EXTRACTED ENTRIES Start Marker

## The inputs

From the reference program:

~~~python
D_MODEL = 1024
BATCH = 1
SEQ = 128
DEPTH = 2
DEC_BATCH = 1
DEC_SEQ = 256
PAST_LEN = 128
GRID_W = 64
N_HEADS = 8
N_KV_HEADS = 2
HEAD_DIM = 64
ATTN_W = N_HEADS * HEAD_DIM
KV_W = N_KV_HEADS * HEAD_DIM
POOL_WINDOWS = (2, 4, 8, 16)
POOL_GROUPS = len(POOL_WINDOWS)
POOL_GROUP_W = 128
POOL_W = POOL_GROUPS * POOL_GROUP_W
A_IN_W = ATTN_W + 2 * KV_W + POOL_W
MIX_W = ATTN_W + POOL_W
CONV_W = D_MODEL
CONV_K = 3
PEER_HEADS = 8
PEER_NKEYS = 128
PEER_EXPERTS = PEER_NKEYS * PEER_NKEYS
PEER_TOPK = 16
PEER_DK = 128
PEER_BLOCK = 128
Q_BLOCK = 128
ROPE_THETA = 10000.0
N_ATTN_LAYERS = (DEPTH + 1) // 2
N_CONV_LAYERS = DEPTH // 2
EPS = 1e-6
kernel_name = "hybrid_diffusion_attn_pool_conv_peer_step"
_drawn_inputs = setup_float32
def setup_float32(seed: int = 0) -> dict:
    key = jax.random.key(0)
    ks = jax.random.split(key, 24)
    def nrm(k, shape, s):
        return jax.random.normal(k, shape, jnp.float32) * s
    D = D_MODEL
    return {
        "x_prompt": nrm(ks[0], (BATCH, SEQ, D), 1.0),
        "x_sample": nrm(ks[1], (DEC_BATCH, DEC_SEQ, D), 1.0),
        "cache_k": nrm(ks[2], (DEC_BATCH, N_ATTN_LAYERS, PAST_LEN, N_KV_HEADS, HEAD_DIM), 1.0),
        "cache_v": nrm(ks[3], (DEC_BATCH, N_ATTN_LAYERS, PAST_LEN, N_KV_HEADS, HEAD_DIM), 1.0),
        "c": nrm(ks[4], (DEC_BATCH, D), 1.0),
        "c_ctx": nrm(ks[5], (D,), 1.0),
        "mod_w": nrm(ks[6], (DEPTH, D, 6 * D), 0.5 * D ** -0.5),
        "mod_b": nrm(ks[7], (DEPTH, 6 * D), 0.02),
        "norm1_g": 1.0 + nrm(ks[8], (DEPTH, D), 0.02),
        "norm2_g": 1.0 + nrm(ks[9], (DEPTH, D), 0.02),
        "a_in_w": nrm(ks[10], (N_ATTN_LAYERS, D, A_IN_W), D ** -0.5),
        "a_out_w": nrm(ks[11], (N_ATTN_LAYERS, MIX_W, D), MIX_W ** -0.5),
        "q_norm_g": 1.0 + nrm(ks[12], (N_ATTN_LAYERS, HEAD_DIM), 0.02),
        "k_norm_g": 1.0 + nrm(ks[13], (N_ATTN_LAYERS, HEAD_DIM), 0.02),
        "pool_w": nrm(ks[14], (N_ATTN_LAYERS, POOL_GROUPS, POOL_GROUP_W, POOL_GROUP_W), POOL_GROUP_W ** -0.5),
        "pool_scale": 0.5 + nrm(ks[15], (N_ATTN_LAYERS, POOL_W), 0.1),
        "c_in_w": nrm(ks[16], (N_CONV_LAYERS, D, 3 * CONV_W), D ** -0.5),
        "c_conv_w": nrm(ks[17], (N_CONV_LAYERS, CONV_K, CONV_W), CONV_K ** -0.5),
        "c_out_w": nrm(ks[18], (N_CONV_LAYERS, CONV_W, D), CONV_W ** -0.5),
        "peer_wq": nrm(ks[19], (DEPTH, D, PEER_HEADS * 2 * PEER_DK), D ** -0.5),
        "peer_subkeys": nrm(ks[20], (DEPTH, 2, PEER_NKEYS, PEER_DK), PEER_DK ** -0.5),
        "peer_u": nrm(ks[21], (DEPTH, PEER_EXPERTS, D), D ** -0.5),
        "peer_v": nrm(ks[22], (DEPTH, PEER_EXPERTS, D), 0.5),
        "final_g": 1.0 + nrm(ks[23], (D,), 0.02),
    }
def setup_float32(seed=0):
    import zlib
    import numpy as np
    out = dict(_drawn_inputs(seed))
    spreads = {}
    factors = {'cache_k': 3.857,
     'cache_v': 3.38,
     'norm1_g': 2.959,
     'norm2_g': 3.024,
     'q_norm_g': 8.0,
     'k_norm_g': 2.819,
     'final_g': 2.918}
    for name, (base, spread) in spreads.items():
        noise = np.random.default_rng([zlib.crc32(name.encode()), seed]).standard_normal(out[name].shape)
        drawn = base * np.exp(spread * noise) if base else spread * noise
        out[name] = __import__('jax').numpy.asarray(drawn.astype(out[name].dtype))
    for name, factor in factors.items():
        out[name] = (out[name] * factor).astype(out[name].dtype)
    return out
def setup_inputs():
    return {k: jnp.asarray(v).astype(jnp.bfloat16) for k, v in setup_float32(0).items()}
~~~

EXTRACTED ENTRIES End Marker

**WHAT NEEDS TO BE DONE**
Proceeding from the line containing "D = D_MODEL" through the line containing "(DEPTH, D, PEER_HEADS", transcribe the lines above exactly, both end lines included.

**RESULT**
    D = D_MODEL
    return {
        "x_prompt": nrm(ks[0], (BATCH, SEQ, D), 1.0),
        "x_sample": nrm(ks[1], (DEC_BATCH, DEC_SEQ, D), 1.0),
        "cache_k": nrm(ks[2], (DEC_BATCH, N_ATTN_LAYERS, PAST_LEN, N_KV_HEADS, HEAD_DIM), 1.0),
        "cache_v": nrm(ks[3], (DEC_BATCH, N_ATTN_LAYERS, PAST_LEN, N_KV_HEADS, HEAD_DIM), 1.0),
        "c": nrm(ks[4], (DEC_BATCH, D), 1.0),
        "c_ctx": nrm(ks[5], (D,), 1.0),
        "mod_w": nrm(ks[6], (DEPTH, D, 6 * D), 0.5 * D ** -0.5),
        "mod_b": nrm(ks[7], (DEPTH, 6 * D), 0.02),
        "norm1_g": 1.0 + nrm(ks[8], (DEPTH, D), 0.02),
        "norm2_g": 1.0 + nrm(ks[9], (DEPTH, D), 0.02),
        "a_in_w": nrm(ks[10], (N_ATTN_LAYERS, D, A_IN_W), D ** -0.5),
        "a_out_w": nrm(ks[11], (N_ATTN_LAYERS, MIX_W, D), MIX_W ** -0.5),
        "q_norm_g": 1.0 + nrm(ks[12], (N_ATTN_LAYERS, HEAD_DIM), 0.02),
        "k_norm_g": 1.0 + nrm(ks[13], (N_ATTN_LAYERS, HEAD_DIM), 0.02),
        "pool_w": nrm(ks[14], (N_ATTN_LAYERS, POOL_GROUPS, POOL_GROUP_W, POOL_GROUP_W), POOL_GROUP_W ** -0.5),
        "pool_scale": 0.5 + nrm(ks[15], (N_ATTN_LAYERS, POOL_W), 0.1),
        "c_in_w": nrm(ks[16], (N_CONV_LAYERS, D, 3 * CONV_W), D ** -0.5),
        "c_conv_w": nrm(ks[17], (N_CONV_LAYERS, CONV_K, CONV_W), CONV_K ** -0.5),
        "c_out_w": nrm(ks[18], (N_CONV_LAYERS, CONV_W, D), CONV_W ** -0.5),
        "peer_wq": nrm(ks[19], (DEPTH, D, PEER_HEADS * 2 * PEER_DK), D ** -0.5),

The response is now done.